### Data for analysis

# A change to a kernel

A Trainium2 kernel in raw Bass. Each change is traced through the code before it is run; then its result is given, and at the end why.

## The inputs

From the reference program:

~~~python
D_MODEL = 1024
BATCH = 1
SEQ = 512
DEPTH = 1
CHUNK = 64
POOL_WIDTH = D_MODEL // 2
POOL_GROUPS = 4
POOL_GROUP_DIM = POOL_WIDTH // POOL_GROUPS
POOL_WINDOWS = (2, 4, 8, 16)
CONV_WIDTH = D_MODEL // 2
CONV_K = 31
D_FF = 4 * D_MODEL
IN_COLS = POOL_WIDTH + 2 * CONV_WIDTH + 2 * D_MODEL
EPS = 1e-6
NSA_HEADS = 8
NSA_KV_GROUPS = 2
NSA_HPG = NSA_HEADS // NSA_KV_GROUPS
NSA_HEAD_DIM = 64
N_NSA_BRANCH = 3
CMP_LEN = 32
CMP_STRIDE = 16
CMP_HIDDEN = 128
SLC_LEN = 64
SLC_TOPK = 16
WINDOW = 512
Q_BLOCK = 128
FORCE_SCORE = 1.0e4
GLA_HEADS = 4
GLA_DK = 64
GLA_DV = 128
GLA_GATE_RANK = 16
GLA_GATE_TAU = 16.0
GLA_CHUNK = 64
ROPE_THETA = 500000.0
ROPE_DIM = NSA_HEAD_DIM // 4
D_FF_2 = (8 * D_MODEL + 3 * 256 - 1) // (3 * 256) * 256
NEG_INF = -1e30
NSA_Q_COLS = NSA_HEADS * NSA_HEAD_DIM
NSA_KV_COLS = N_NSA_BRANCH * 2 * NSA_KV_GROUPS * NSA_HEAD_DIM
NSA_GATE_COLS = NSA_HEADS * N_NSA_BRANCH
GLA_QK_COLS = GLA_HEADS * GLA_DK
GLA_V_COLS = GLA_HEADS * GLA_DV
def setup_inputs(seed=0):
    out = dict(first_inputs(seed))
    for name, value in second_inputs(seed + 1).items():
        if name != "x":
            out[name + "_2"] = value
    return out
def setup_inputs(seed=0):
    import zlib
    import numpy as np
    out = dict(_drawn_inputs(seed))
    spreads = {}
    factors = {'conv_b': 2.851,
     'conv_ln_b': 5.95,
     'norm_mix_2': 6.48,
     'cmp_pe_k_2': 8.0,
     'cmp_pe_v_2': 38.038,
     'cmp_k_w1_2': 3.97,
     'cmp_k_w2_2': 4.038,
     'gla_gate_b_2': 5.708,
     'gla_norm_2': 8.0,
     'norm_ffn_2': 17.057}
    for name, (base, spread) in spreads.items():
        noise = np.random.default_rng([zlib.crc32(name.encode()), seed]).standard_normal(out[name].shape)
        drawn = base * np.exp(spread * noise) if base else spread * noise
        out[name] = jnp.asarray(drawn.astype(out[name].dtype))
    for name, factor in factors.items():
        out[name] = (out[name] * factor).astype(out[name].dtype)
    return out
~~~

### What to work on
Copy every entry exactly.

### Response
# A change to a kernel

A Trainium2 kernel in raw Bass. Each change is traced through the code before it is run; then its result is given, and at the end why.

## The inputs

From the reference program:

~~~python
D_MODEL = 1024
BATCH = 1
SEQ = 512
DEPTH = 1
CHUNK = 64
POOL_WIDTH = D_MODEL // 2
POOL_GROUPS = 4
POOL_GROUP_DIM = POOL_WIDTH // POOL_GROUPS
POOL_WINDOWS = (2, 4, 8, 16)
CONV_WIDTH = D_MODEL // 2
CONV_K = 31
D_FF = 4 * D_MODEL
IN_COLS = POOL_WIDTH + 2 * CONV_WIDTH + 2 * D_MODEL
EPS = 1e-6
NSA_HEADS = 8
NSA_KV_GROUPS = 2
NSA_HPG = NSA_HEADS // NSA_KV_GROUPS
NSA_HEAD_DIM = 64
N_NSA_BRANCH = 3
CMP_LEN = 32
CMP_STRIDE = 16
CMP_HIDDEN = 128
SLC_LEN = 64
SLC_TOPK = 16
WINDOW = 512
Q_BLOCK = 128
FORCE_SCORE = 1.0e4
GLA_HEADS = 4
GLA_DK = 64
GLA_DV = 128
GLA_GATE_RANK = 16
GLA_GATE_TAU = 16.0
GLA_CHUNK = 64
ROPE_THETA = 500000.0
ROPE_DIM = NSA_HEAD_DIM // 4
D_FF_2 = (8 * D_MODEL + 3 * 256 - 1) // (3 * 256) * 256
NEG_INF = -1e30
NSA_Q_COLS = NSA_HEADS * NSA_HEAD_DIM
NSA_KV_COLS = N_NSA_BRANCH * 2 * NSA_KV_GROUPS * NSA_HEAD_DIM
NSA_GATE_COLS = NSA_HEADS * N_NSA_BRANCH
GLA_QK_COLS = GLA_HEADS * GLA_DK
GLA_V_COLS = GLA_HEADS * GLA_DV
def setup_inputs(seed=0):
    out = dict(first_inputs(seed))
    for name, value in second_inputs(seed + 1).items():
        if name != "x":
            out[name + "_2"] = value
    return out
def setup_inputs(seed=0):
    import zlib
    import numpy as np
    out = dict(_drawn_inputs(seed))
    spreads = {}
    factors = {'conv_b': 2.851,
     'conv_ln_b': 5.95,
     'norm_mix_2': 6.48,
     'cmp_pe_k_2': 8.0,
     'cmp_pe_v_2': 38.038,
     'cmp_k_w1_2': 3.97,
     'cmp_k_w2_2': 4.038,
     'gla_gate_b_2': 5.708,
     'gla_norm_2': 8.0,
     'norm_ffn_2': 17.057}
    for name, (base, spread) in spreads.items():
        noise = np.random.default_rng([zlib.crc32(name.encode()), seed]).standard_normal(out[name].shape)
        drawn = base * np.exp(spread * noise) if base else spread * noise
        out[name] = jnp.asarray(drawn.astype(out[name].dtype))
    for name, factor in factors.items():
        out[name] = (out[name] * factor).astype(out[name].dtype)
    return out
~~~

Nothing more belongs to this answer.